Listed records:
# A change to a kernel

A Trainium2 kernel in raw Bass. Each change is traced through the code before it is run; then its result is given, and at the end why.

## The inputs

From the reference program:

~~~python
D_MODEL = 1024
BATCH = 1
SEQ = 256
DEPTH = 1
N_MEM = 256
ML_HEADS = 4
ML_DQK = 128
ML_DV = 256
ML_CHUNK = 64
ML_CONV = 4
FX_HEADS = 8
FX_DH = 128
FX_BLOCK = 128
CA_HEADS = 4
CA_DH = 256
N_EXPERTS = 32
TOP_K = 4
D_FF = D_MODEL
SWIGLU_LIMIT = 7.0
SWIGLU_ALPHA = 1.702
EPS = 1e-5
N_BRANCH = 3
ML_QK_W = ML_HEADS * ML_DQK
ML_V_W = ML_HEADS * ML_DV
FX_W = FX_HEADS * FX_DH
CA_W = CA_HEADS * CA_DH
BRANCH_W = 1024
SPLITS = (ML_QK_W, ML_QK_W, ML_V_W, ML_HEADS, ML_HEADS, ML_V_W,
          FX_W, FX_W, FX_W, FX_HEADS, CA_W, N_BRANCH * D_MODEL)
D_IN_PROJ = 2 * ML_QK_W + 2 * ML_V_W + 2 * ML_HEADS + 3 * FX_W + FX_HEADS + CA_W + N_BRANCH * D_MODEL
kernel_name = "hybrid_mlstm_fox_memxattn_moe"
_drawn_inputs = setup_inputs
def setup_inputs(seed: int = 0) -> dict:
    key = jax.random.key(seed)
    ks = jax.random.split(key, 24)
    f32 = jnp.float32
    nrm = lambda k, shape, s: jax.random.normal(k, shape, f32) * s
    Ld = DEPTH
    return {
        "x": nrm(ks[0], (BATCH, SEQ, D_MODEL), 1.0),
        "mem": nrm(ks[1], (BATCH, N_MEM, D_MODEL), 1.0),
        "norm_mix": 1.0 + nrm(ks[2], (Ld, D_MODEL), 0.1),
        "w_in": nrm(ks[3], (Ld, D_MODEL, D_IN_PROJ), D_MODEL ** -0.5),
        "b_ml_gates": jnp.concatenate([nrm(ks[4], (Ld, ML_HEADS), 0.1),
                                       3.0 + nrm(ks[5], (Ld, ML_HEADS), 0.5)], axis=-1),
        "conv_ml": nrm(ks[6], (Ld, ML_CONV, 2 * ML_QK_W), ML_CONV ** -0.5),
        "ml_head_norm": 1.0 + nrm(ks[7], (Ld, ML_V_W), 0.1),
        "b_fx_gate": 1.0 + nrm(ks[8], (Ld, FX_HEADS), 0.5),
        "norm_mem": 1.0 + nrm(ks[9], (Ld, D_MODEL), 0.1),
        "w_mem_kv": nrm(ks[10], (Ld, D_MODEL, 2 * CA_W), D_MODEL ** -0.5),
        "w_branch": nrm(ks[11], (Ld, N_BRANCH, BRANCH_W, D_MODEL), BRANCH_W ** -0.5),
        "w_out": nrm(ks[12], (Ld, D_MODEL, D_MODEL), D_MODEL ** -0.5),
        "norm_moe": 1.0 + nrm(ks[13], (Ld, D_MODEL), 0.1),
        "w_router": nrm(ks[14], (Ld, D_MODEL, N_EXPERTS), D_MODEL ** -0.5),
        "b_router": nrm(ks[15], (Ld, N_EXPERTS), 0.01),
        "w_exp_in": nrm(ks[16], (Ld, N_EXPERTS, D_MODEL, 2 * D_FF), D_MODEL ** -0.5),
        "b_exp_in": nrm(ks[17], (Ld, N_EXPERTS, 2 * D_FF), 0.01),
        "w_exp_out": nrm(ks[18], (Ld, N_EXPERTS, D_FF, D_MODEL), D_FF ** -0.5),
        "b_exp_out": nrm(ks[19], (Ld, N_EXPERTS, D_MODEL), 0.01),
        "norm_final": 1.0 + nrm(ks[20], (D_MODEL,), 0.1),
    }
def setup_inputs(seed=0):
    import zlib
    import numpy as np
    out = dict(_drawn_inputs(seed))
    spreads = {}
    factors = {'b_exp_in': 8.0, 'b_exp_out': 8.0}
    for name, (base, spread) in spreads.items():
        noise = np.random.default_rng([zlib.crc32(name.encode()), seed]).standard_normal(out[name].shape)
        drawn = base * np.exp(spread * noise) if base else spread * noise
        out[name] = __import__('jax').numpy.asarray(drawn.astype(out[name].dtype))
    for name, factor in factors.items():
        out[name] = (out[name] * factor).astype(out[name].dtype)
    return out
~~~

Work task: Search the entries above for the string "base", and report each line where it occurs.

Answer to this task:
    for name, (base, spread) in spreads.items():
        drawn = base * np.exp(spread * noise) if base else spread * noise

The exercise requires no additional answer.